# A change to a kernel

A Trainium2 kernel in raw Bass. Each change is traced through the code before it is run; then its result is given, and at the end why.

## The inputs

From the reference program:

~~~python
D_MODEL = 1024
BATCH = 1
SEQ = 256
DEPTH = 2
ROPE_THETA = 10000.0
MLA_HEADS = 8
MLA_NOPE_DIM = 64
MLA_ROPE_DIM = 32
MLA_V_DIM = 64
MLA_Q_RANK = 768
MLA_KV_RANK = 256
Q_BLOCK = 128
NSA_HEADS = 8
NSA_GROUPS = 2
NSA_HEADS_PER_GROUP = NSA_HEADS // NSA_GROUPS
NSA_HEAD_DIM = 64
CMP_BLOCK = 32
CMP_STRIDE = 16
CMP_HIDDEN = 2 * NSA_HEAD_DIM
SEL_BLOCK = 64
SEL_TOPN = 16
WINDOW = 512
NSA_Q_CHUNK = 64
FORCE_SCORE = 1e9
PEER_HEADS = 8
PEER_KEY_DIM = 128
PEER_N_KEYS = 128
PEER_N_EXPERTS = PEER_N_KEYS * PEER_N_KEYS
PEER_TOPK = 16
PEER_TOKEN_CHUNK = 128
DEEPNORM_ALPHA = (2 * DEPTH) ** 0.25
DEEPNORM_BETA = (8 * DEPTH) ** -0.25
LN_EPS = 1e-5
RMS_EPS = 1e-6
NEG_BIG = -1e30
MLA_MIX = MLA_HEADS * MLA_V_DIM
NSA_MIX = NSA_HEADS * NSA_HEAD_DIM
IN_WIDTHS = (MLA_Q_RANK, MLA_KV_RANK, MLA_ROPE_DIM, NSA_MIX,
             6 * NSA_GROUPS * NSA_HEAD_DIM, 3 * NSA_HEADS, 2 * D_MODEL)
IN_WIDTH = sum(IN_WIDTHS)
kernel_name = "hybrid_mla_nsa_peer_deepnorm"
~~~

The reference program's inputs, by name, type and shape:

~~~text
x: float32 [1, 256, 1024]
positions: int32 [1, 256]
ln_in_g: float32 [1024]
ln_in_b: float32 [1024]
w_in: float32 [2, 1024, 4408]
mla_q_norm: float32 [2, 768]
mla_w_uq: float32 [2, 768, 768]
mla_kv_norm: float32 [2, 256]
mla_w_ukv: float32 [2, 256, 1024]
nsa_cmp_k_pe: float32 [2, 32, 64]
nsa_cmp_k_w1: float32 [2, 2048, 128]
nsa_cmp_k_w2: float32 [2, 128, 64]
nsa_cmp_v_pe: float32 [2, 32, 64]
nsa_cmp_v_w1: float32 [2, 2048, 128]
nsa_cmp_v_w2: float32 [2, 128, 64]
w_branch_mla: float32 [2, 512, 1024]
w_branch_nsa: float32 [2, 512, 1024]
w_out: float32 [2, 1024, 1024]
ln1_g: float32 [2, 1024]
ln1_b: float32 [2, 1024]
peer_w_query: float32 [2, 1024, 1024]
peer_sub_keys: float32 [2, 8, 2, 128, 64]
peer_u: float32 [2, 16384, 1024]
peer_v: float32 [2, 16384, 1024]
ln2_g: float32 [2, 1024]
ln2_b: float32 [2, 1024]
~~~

→ **PROBLEM STATEMENT**
For the word "change", find all matching lines in the entries above and copy them out.

→ **OUTPUT OF THE TASK**
# A change to a kernel
A Trainium2 kernel in raw Bass. Each change is traced through the code before it is run; then its result is given, and at the end why.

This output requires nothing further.